[Opening Supplied data section]

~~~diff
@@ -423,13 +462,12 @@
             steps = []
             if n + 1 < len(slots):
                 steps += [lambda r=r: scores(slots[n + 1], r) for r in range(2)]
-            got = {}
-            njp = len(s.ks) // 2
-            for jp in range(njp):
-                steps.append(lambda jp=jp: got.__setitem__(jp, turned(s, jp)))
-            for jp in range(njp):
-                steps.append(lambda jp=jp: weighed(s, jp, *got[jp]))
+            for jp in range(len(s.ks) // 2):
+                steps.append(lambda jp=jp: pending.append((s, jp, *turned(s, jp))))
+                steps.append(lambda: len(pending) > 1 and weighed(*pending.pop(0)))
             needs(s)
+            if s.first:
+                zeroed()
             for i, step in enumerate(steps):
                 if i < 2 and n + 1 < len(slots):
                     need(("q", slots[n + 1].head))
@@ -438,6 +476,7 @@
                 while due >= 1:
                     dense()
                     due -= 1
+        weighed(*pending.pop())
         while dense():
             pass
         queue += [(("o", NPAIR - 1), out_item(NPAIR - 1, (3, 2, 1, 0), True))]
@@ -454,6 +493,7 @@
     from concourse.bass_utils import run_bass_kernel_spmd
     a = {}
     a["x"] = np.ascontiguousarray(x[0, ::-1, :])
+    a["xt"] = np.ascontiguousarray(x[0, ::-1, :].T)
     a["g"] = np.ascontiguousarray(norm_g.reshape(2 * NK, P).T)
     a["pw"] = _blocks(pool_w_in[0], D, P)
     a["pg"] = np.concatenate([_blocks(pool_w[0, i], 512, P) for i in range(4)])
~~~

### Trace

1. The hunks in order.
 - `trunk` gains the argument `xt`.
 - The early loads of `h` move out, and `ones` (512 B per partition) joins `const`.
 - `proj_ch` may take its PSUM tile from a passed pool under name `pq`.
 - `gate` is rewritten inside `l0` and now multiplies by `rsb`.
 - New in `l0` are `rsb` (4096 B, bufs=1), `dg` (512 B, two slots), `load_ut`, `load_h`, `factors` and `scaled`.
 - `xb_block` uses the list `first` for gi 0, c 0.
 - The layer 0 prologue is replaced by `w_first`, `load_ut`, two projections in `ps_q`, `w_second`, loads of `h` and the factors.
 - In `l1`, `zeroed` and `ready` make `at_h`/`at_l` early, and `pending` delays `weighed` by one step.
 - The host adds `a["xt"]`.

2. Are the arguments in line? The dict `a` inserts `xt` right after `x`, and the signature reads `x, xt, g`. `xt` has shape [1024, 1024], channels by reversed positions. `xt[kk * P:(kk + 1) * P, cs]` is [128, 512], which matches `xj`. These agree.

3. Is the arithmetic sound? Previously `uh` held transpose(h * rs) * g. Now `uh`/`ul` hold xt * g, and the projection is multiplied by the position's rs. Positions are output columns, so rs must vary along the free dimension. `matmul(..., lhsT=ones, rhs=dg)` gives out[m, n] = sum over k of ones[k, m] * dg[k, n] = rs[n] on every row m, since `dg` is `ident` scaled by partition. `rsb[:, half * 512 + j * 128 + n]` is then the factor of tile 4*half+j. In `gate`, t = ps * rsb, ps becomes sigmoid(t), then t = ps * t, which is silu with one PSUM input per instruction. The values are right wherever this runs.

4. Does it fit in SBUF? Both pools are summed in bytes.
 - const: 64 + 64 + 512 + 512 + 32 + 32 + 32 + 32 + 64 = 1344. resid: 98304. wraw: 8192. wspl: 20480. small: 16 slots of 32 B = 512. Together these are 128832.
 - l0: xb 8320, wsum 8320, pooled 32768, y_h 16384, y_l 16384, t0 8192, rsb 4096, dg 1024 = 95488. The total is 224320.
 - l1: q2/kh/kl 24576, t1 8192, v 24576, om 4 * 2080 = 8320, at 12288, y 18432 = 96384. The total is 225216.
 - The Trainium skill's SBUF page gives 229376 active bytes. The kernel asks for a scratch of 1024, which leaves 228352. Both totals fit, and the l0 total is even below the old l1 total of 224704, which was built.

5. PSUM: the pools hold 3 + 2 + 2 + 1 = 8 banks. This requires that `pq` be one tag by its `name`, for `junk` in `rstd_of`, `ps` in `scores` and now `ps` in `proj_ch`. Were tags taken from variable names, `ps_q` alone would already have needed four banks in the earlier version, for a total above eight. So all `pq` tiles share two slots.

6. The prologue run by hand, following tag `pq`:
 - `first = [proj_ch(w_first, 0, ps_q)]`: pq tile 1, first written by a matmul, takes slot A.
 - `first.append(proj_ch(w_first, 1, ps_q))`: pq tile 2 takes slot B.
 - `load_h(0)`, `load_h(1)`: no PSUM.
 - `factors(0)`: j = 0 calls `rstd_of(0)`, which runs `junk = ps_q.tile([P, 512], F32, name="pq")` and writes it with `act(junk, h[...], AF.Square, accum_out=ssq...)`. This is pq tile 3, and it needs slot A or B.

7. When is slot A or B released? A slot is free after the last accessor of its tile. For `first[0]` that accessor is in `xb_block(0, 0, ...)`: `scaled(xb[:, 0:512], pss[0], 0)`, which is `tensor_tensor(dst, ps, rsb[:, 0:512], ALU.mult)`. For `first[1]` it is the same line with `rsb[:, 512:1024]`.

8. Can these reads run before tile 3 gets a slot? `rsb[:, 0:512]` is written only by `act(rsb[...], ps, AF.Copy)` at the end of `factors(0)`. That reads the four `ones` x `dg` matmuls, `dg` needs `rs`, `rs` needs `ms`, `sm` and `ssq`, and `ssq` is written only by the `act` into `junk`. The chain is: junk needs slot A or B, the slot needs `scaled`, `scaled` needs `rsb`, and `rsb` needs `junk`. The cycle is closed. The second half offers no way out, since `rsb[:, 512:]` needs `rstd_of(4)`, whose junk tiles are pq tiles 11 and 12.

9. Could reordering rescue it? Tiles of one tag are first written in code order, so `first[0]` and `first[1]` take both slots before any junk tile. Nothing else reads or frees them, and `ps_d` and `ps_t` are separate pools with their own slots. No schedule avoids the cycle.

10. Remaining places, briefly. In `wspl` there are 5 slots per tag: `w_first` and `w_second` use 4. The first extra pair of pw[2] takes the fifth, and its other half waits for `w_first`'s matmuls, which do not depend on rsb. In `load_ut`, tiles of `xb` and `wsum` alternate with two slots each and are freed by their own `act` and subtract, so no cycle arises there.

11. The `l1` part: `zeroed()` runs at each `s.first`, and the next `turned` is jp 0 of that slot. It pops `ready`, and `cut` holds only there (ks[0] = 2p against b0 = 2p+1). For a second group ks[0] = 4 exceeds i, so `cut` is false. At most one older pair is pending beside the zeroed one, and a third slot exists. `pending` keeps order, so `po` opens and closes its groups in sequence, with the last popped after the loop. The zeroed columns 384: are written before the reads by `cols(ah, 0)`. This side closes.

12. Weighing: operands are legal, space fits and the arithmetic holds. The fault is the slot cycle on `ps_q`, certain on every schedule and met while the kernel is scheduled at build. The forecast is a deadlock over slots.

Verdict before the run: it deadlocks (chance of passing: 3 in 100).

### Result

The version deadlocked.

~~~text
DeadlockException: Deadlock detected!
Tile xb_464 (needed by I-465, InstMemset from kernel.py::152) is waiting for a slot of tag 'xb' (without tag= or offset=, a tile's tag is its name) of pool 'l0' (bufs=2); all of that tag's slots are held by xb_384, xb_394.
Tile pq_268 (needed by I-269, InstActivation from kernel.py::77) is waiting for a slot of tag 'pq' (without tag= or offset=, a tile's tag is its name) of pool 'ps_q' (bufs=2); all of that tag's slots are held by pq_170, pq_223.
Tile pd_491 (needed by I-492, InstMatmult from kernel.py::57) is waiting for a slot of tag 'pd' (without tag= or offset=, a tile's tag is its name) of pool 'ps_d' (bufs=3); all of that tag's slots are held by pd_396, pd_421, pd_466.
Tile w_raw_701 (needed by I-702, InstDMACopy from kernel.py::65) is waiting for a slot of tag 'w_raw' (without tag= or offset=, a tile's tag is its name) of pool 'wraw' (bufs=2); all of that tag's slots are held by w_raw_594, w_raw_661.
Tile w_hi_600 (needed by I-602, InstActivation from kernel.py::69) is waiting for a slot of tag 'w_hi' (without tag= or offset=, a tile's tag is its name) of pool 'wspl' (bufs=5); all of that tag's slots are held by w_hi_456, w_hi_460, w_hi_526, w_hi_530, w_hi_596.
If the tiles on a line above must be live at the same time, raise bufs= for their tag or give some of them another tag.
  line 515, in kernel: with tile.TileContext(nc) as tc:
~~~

[Closing Supplied data section]

**Problem details:** When you reach the line containing "- The layer" in the data above, start copying exactly, and stop after the line containing "- The host adds".

**Output for this exercise:**
 - The layer 0 prologue is replaced by `w_first`, `load_ut`, two projections in `ps_q`, `w_second`, loads of `h` and the factors.
 - In `l1`, `zeroed` and `ready` make `at_h`/`at_l` early, and `pending` delays `weighed` by one step.
 - The host adds `a["xt"]`.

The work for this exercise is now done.